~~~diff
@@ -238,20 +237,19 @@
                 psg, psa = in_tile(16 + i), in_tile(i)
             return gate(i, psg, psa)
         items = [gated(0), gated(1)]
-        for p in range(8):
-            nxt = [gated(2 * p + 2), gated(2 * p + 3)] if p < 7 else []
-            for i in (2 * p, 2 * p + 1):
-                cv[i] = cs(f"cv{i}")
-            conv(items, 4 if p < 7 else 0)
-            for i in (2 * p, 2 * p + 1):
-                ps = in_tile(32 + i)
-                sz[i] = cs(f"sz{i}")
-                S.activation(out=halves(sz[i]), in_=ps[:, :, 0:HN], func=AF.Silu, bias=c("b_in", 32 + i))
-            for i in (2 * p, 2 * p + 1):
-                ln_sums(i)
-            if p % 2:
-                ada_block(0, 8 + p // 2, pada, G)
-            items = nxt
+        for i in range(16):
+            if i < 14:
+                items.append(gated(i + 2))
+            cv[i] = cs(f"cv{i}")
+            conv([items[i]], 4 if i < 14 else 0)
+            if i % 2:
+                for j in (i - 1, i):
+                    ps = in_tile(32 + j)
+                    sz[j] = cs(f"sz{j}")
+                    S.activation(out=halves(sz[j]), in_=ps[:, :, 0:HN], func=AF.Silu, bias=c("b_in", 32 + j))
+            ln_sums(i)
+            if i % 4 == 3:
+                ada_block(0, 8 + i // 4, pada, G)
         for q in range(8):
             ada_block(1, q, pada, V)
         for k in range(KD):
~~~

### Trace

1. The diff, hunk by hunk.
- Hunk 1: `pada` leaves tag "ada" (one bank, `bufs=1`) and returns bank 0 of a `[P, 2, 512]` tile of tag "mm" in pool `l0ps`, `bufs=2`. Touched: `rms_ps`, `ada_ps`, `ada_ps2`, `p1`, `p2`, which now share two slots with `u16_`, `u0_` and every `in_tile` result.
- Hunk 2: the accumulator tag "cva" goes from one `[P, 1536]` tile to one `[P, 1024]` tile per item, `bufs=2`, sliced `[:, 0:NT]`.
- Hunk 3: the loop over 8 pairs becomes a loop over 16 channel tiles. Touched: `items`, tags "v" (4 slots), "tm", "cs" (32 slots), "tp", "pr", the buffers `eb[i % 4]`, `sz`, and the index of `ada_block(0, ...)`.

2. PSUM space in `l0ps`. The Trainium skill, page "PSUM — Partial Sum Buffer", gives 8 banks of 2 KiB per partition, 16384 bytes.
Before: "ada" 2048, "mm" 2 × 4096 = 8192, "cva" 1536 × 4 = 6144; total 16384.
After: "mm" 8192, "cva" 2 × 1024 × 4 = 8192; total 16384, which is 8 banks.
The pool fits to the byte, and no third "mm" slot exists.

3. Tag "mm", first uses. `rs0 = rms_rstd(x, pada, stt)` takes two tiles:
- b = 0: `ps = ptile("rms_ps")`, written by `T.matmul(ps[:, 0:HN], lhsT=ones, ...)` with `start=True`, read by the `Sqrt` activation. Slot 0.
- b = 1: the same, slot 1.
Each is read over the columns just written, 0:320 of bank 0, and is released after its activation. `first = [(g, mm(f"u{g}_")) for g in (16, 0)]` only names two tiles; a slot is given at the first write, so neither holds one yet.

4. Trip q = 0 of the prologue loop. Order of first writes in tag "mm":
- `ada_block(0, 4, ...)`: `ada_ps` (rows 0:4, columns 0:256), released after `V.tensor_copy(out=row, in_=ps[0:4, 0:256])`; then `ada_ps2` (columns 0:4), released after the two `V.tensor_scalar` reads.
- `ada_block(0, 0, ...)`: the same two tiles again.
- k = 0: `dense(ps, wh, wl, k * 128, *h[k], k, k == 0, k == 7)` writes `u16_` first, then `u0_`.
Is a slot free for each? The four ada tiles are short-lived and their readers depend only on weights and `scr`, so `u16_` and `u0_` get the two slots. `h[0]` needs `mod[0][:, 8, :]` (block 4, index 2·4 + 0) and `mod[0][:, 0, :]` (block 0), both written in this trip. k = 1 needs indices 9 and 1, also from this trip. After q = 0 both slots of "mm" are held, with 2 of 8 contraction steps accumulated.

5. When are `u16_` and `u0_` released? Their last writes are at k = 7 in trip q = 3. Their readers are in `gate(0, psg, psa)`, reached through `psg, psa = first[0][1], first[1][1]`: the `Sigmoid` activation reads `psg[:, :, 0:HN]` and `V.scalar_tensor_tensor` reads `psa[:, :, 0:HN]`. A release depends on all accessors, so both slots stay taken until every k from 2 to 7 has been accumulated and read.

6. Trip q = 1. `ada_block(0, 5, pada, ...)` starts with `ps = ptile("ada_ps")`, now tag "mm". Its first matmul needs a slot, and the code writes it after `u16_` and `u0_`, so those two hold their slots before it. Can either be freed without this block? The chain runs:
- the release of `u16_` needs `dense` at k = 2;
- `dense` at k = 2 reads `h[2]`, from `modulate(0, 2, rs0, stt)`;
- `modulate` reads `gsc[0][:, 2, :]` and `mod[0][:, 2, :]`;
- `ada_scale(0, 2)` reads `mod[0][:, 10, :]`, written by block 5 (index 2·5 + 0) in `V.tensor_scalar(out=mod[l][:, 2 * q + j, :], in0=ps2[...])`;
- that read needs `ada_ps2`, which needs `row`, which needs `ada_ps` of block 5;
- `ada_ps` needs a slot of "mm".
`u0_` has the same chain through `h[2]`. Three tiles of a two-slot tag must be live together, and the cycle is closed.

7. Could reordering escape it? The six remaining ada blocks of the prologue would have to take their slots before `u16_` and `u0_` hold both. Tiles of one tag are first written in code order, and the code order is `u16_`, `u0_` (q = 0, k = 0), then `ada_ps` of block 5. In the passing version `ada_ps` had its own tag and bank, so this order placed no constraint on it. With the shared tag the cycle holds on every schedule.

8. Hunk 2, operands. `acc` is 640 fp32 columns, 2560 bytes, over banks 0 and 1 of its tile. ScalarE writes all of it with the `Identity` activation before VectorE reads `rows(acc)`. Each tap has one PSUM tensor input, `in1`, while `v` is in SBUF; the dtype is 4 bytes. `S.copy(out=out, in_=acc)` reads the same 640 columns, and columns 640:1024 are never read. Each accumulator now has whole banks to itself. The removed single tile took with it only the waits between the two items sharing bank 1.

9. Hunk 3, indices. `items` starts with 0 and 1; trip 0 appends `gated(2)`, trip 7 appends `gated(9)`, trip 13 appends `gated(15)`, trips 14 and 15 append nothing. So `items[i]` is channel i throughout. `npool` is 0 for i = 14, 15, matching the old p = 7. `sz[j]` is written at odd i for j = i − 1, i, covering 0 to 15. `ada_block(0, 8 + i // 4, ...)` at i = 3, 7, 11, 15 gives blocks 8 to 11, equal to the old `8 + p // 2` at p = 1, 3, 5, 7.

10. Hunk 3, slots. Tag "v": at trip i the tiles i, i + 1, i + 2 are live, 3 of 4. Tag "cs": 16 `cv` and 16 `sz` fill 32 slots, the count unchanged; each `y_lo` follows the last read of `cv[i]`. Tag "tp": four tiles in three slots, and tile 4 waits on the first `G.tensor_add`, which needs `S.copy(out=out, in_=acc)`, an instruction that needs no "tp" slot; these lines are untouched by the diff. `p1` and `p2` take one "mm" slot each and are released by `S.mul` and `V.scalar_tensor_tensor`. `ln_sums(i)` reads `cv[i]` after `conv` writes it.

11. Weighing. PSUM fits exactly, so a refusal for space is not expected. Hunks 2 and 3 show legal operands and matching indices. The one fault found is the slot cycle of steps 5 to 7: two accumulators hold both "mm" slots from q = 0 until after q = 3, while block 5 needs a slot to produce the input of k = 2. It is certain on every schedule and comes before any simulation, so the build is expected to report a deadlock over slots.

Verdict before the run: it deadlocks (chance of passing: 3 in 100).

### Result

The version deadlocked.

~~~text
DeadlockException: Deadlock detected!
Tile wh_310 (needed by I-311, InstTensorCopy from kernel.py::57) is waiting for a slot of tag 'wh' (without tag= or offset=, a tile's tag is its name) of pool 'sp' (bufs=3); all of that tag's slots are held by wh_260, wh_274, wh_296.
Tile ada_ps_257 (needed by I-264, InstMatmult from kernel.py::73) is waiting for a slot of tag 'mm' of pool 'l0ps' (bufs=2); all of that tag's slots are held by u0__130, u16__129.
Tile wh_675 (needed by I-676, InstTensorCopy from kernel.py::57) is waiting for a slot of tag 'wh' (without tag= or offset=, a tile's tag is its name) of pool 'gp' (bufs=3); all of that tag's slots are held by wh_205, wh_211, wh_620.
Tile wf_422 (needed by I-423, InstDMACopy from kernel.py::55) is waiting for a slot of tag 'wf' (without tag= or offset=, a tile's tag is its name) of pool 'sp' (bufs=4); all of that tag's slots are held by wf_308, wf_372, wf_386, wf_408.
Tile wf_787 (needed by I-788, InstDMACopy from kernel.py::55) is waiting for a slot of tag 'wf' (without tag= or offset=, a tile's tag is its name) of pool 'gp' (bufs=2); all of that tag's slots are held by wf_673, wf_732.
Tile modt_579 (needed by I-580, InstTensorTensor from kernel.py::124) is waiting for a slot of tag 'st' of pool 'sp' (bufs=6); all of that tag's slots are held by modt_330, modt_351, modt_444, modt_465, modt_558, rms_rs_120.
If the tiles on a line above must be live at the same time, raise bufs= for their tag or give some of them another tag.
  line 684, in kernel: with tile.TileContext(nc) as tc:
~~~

= = = =

▸ **EXERCISE AIM**: Repeat exactly the lines above from the one with "- b = 1: the same, slot 1." up to and including the one with "k = 2 reads". No other line belongs in the reply.

▸ **ANSWER FOR THIS EXERCISE**:
- b = 1: the same, slot 1.
Each is read over the columns just written, 0:320 of bank 0, and is released after its activation. `first = [(g, mm(f"u{g}_")) for g in (16, 0)]` only names two tiles; a slot is given at the first write, so neither holds one yet.

4. Trip q = 0 of the prologue loop. Order of first writes in tag "mm":
- `ada_block(0, 4, ...)`: `ada_ps` (rows 0:4, columns 0:256), released after `V.tensor_copy(out=row, in_=ps[0:4, 0:256])`; then `ada_ps2` (columns 0:4), released after the two `V.tensor_scalar` reads.
- `ada_block(0, 0, ...)`: the same two tiles again.
- k = 0: `dense(ps, wh, wl, k * 128, *h[k], k, k == 0, k == 7)` writes `u16_` first, then `u0_`.
Is a slot free for each? The four ada tiles are short-lived and their readers depend only on weights and `scr`, so `u16_` and `u0_` get the two slots. `h[0]` needs `mod[0][:, 8, :]` (block 4, index 2·4 + 0) and `mod[0][:, 0, :]` (block 0), both written in this trip. k = 1 needs indices 9 and 1, also from this trip. After q = 0 both slots of "mm" are held, with 2 of 8 contraction steps accumulated.

5. When are `u16_` and `u0_` released? Their last writes are at k = 7 in trip q = 3. Their readers are in `gate(0, psg, psa)`, reached through `psg, psa = first[0][1], first[1][1]`: the `Sigmoid` activation reads `psg[:, :, 0:HN]` and `V.scalar_tensor_tensor` reads `psa[:, :, 0:HN]`. A release depends on all accessors, so both slots stay taken until every k from 2 to 7 has been accumulated and read.

6. Trip q = 1. `ada_block(0, 5, pada, ...)` starts with `ps = ptile("ada_ps")`, now tag "mm". Its first matmul needs a slot, and the code writes it after `u16_` and `u0_`, so those two hold their slots before it. Can either be freed without this block? The chain runs:
- the release of `u16_` needs `dense` at k = 2;
- `dense` at k = 2 reads `h[2]`, from `modulate(0, 2, rs0, stt)`;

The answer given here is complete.